Brief:
Only the lines below from the one containing "with a third" to the one containing "- ACT, DVE and" should be repeated, both included and unchanged.

BEGIN

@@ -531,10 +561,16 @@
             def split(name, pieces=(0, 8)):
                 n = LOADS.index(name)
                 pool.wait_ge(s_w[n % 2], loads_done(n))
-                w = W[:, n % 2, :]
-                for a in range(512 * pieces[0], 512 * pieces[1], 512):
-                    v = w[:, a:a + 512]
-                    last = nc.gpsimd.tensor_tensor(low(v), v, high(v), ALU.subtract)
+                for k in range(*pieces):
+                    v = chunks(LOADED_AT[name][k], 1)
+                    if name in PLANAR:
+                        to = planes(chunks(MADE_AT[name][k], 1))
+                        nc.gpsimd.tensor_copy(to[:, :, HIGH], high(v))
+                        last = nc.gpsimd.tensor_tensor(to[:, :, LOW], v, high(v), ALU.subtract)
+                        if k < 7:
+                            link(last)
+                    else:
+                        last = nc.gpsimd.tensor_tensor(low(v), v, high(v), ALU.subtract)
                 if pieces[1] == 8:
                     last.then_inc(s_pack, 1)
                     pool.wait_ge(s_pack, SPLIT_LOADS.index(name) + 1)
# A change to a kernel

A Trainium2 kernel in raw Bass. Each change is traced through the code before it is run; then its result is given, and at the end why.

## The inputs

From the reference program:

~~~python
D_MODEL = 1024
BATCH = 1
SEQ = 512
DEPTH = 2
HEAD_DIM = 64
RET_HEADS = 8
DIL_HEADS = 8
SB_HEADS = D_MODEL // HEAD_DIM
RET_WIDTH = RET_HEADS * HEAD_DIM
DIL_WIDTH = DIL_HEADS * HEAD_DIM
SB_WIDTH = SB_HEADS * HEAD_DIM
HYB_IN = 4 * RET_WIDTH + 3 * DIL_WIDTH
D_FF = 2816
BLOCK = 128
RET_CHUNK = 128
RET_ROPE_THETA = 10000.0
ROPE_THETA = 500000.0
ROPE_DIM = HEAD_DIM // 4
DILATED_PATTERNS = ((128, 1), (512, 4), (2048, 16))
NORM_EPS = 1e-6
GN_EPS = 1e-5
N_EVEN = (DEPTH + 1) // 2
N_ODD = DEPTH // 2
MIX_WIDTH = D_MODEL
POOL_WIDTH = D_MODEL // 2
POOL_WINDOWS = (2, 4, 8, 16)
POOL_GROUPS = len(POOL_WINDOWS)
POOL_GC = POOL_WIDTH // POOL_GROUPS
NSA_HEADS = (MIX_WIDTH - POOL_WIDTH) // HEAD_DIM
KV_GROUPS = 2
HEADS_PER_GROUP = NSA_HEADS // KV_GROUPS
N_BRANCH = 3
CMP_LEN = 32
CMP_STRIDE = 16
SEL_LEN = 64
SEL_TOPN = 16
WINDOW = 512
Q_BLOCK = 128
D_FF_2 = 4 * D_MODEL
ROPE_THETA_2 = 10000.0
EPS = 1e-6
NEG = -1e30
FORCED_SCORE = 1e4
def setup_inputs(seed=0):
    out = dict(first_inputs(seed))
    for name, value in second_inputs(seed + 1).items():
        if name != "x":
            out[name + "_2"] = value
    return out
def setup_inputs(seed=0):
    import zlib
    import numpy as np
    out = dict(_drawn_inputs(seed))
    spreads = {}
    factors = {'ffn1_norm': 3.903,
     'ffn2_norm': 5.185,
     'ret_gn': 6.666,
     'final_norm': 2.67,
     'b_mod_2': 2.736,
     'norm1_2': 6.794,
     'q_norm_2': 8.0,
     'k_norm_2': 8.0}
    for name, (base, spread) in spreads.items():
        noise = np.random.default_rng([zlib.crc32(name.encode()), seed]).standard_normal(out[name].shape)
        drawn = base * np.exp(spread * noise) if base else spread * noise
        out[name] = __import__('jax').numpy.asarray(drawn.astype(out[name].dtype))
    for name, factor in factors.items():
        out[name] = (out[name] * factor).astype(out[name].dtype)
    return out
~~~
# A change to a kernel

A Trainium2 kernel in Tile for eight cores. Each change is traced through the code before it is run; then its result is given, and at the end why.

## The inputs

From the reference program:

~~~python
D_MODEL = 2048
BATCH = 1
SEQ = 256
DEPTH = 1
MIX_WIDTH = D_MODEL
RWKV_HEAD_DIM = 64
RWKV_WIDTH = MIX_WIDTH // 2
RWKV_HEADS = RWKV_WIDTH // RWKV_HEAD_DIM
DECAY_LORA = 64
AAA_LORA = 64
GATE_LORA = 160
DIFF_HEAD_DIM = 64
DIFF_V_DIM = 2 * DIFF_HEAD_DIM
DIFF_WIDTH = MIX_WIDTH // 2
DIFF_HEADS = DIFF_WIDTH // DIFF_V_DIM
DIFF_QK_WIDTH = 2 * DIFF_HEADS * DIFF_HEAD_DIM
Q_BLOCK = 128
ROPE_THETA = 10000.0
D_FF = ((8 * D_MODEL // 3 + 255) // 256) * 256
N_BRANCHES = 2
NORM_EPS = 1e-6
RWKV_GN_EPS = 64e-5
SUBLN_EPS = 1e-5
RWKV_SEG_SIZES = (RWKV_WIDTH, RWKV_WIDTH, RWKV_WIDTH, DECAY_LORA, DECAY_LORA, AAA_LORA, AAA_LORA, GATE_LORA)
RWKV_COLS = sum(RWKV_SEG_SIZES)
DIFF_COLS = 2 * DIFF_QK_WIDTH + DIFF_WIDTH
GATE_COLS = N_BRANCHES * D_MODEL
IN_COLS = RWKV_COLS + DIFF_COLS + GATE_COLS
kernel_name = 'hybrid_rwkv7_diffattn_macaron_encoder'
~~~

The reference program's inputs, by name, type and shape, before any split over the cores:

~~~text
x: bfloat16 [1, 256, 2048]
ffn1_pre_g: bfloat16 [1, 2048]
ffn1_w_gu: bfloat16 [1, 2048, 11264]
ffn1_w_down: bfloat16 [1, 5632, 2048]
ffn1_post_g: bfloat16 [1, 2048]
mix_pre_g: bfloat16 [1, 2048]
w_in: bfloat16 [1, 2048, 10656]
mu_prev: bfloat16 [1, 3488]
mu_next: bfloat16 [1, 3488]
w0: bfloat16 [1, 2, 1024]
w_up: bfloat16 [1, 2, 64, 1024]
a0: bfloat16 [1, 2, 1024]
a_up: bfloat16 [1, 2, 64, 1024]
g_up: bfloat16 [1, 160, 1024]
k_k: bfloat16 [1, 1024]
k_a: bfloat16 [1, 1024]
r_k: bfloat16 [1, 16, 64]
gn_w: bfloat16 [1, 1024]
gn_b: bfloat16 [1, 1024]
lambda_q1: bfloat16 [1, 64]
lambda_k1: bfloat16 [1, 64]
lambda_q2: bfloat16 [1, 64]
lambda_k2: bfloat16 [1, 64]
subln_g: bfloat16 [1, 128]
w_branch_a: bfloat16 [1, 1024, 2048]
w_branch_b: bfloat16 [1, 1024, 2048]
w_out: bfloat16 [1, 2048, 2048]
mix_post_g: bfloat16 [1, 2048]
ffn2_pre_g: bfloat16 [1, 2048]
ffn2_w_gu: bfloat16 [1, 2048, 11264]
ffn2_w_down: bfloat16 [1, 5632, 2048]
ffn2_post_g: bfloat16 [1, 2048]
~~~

END
BEGIN

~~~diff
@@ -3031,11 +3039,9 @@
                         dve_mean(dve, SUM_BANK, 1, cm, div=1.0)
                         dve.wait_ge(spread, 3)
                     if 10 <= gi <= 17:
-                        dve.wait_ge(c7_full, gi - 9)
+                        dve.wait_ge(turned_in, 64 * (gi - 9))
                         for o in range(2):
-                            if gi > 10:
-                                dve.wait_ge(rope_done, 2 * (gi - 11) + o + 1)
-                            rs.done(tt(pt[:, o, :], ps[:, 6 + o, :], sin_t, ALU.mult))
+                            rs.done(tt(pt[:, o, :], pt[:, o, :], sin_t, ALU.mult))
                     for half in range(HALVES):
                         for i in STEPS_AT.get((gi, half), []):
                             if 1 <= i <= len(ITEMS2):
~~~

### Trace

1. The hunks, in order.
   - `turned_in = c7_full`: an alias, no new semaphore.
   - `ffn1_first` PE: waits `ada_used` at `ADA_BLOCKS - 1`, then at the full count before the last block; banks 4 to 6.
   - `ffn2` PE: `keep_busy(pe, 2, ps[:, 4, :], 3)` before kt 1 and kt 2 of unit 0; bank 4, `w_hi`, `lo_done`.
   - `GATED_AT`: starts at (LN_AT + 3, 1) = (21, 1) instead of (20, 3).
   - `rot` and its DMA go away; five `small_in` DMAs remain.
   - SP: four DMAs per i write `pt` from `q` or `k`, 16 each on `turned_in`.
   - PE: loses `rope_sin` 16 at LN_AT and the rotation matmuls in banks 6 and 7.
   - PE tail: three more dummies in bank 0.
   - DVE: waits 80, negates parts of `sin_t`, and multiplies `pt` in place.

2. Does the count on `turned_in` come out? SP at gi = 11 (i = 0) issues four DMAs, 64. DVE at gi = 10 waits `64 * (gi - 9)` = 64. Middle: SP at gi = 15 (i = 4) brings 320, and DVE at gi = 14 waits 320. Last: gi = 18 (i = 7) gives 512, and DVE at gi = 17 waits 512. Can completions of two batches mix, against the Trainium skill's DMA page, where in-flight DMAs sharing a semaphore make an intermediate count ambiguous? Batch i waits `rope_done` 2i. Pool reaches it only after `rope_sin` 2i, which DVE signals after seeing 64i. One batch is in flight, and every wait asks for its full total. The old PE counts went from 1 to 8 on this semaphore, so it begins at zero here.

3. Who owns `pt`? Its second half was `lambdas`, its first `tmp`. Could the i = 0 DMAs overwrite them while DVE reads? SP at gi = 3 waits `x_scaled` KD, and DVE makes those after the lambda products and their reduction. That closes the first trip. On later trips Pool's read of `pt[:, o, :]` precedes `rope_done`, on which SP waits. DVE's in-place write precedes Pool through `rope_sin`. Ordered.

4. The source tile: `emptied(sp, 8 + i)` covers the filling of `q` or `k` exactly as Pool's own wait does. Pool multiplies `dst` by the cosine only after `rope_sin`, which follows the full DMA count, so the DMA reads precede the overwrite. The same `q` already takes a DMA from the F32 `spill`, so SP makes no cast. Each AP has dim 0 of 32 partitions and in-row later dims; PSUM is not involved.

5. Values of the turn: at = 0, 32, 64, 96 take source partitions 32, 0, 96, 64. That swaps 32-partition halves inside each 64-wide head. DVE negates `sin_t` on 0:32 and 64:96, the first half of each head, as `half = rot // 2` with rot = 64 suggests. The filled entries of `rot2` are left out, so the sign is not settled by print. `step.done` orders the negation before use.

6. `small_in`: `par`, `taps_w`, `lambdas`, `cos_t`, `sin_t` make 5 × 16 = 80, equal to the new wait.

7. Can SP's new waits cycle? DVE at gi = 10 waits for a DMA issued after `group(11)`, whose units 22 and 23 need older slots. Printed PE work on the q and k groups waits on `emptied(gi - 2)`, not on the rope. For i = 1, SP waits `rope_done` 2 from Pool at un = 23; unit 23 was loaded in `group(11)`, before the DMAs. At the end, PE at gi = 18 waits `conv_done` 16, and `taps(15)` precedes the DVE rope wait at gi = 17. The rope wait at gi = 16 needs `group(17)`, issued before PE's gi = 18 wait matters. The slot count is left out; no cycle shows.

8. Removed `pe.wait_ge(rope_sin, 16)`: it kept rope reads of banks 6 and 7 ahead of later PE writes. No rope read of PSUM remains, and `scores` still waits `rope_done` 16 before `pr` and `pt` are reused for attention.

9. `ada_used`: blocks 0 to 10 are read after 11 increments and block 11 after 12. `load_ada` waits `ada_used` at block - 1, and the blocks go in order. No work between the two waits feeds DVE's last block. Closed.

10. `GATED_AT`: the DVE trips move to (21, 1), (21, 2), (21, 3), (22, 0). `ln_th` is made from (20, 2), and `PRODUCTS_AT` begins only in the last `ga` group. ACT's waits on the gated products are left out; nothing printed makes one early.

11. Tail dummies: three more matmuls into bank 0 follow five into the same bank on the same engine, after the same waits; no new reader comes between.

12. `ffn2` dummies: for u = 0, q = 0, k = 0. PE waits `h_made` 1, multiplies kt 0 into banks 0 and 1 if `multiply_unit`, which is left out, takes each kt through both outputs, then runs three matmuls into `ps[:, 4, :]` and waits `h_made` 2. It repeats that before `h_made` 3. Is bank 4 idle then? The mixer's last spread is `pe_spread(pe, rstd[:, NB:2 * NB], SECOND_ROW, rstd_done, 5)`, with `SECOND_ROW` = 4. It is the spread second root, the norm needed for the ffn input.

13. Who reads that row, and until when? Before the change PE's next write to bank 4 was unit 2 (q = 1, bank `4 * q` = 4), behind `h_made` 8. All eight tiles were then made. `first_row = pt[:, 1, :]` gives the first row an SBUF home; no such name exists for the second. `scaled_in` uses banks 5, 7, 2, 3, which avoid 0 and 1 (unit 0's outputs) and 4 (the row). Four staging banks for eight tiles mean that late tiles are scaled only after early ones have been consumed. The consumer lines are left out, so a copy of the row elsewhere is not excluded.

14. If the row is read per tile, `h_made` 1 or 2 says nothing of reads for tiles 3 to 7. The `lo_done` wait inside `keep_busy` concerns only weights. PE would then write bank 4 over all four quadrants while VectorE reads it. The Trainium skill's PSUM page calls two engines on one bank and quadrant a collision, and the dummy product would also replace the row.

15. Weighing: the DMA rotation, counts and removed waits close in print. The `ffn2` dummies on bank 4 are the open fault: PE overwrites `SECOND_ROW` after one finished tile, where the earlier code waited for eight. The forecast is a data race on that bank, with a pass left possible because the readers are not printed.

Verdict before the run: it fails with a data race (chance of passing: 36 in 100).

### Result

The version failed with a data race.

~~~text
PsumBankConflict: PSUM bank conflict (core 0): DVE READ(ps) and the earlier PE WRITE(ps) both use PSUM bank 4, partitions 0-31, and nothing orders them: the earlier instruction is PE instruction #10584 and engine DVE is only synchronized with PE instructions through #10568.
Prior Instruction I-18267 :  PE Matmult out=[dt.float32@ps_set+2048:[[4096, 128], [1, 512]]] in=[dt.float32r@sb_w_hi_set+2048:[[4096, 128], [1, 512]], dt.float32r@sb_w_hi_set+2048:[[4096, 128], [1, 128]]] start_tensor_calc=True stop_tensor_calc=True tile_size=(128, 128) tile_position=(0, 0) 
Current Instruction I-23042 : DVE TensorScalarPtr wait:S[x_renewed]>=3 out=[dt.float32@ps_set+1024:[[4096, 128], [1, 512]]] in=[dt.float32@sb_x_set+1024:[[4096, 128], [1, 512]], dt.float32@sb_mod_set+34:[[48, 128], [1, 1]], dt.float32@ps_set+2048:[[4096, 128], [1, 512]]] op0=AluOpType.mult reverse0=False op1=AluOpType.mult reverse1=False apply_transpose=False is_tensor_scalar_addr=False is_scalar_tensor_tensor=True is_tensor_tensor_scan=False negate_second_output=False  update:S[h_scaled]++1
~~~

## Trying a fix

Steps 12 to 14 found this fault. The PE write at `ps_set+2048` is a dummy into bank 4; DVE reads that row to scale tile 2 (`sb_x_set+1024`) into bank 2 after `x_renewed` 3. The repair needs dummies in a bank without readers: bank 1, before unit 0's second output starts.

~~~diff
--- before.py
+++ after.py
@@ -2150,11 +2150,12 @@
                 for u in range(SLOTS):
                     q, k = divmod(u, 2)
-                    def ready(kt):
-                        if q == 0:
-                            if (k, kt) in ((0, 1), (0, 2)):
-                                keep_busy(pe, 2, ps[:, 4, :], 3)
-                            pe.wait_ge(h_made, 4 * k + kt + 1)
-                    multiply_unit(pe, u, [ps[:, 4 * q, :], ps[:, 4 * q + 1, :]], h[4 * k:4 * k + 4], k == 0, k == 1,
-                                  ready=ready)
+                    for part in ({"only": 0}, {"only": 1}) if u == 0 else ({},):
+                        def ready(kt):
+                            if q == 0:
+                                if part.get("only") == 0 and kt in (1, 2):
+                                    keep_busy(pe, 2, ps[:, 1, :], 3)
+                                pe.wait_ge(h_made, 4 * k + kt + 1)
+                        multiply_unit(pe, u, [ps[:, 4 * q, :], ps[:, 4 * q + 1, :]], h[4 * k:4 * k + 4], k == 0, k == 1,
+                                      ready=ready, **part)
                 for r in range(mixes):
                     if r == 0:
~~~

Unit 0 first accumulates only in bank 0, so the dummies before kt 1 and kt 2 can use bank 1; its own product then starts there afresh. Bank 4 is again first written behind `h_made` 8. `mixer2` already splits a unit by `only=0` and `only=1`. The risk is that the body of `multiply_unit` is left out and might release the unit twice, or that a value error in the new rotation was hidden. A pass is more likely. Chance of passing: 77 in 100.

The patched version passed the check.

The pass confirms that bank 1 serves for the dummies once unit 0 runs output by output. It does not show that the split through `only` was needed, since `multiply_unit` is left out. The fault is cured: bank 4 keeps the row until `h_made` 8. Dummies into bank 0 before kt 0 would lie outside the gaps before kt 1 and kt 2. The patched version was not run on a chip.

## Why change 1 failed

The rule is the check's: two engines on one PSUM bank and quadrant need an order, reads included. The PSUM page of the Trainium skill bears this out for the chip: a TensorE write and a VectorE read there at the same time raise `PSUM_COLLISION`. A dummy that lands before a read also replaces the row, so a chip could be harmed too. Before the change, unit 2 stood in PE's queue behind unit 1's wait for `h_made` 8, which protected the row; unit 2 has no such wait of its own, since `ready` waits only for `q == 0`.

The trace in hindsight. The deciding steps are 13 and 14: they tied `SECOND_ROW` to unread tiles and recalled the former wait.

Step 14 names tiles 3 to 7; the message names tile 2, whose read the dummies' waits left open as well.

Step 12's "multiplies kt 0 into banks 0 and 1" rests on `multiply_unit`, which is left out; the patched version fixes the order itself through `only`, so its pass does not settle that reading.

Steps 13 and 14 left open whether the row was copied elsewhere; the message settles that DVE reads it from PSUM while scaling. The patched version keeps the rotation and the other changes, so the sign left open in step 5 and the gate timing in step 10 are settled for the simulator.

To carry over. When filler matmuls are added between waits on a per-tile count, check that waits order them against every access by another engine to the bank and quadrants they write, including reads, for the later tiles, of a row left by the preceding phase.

END
BEGIN

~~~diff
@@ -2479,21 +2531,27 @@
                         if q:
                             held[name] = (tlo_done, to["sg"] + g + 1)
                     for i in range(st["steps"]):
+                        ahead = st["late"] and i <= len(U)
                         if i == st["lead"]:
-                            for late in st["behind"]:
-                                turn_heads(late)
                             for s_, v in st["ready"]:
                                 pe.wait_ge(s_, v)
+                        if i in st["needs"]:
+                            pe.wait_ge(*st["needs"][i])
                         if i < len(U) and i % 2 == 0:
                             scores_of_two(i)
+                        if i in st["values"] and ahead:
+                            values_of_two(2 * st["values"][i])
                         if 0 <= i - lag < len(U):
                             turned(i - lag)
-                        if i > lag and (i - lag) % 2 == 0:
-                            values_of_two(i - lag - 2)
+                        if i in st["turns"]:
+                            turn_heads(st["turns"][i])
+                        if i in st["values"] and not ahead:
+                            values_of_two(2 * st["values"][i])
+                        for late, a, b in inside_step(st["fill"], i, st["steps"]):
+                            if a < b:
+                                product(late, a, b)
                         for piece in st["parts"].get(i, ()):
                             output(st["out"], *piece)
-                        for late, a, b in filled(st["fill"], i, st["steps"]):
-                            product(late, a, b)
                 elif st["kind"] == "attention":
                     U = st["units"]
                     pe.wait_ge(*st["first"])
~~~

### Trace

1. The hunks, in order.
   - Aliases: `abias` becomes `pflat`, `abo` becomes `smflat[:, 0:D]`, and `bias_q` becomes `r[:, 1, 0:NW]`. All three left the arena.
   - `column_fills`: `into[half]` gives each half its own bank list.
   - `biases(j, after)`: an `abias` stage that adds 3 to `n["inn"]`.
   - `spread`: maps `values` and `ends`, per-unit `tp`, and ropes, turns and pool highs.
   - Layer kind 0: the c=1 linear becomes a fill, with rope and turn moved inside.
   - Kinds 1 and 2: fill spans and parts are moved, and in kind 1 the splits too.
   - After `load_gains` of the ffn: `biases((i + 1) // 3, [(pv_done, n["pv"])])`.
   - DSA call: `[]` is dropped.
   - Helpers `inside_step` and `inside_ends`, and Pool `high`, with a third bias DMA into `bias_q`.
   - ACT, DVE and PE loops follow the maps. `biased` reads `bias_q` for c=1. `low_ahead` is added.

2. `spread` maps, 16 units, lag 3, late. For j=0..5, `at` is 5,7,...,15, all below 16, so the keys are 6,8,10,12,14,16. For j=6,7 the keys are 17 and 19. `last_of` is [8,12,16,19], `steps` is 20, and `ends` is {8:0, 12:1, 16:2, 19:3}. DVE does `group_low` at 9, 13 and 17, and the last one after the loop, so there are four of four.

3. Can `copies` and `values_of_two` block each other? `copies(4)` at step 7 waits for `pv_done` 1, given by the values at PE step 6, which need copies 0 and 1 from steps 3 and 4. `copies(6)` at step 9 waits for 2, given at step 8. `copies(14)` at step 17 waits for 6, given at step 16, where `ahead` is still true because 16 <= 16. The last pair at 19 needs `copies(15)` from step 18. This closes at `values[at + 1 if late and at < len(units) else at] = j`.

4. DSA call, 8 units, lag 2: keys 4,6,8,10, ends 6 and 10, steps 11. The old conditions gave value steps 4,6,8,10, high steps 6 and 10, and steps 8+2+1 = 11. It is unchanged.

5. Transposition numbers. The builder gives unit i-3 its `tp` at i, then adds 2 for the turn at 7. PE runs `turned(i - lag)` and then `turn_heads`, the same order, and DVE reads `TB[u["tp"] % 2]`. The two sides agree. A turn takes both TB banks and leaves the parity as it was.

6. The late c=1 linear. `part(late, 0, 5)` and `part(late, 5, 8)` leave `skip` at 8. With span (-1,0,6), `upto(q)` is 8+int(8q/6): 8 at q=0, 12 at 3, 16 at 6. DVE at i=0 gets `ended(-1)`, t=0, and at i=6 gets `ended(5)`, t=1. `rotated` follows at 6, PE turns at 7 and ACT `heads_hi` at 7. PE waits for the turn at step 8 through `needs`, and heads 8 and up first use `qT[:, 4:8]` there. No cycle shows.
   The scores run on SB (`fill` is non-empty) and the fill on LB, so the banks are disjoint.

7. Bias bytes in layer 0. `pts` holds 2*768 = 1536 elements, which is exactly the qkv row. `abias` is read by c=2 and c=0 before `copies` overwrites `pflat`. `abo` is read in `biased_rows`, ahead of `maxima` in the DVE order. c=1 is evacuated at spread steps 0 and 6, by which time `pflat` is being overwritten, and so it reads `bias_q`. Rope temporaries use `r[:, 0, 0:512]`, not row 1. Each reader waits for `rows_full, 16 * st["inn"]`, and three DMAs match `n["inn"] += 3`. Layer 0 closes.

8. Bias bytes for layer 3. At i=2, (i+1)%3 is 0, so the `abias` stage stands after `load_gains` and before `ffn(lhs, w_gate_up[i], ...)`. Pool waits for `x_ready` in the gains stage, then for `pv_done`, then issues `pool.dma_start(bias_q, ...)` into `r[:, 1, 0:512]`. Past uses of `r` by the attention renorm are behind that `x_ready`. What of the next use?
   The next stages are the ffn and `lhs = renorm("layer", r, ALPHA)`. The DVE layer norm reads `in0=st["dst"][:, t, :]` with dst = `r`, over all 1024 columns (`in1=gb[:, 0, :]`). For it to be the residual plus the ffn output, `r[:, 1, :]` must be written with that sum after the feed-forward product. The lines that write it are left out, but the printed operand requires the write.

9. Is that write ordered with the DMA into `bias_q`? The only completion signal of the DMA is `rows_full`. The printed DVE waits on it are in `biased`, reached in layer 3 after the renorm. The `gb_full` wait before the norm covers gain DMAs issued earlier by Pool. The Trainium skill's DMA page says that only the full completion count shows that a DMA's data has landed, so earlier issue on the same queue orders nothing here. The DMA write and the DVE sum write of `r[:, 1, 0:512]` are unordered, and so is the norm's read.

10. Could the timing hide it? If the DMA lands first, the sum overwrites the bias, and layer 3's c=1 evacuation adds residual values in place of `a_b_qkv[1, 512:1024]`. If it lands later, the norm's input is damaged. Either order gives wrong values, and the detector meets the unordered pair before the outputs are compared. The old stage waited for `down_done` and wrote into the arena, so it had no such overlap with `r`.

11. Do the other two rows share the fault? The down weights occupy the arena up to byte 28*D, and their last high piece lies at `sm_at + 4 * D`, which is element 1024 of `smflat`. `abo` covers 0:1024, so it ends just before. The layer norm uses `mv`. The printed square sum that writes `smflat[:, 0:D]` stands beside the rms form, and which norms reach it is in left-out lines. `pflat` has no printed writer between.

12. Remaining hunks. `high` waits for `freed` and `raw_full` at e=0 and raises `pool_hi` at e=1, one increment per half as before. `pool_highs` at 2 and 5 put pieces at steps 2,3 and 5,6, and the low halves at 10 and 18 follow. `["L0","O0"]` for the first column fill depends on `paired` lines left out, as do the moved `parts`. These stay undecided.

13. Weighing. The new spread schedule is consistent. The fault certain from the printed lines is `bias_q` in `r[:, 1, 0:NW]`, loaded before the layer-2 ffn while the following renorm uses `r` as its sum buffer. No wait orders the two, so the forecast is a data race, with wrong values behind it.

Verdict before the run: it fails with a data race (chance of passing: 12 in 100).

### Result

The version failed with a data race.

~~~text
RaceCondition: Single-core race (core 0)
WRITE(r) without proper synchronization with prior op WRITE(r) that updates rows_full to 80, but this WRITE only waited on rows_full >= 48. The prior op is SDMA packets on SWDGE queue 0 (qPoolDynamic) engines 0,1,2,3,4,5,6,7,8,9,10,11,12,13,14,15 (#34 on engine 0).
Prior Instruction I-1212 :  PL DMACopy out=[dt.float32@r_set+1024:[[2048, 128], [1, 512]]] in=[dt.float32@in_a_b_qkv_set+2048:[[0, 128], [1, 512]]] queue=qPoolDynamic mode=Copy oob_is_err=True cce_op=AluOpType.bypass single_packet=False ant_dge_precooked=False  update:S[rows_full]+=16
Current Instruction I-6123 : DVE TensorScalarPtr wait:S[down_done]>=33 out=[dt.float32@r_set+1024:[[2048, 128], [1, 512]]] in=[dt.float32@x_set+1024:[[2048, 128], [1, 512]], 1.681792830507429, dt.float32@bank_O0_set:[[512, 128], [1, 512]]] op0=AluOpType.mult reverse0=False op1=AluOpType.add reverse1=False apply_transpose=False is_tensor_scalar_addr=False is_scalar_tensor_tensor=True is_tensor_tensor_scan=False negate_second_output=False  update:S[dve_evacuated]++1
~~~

END

Answer section:
   - Helpers `inside_step` and `inside_ends`, and Pool `high`, with a third bias DMA into `bias_q`.
   - ACT, DVE and PE loops follow the maps. `biased` reads `bias_q` for c=1. `low_ahead` is added.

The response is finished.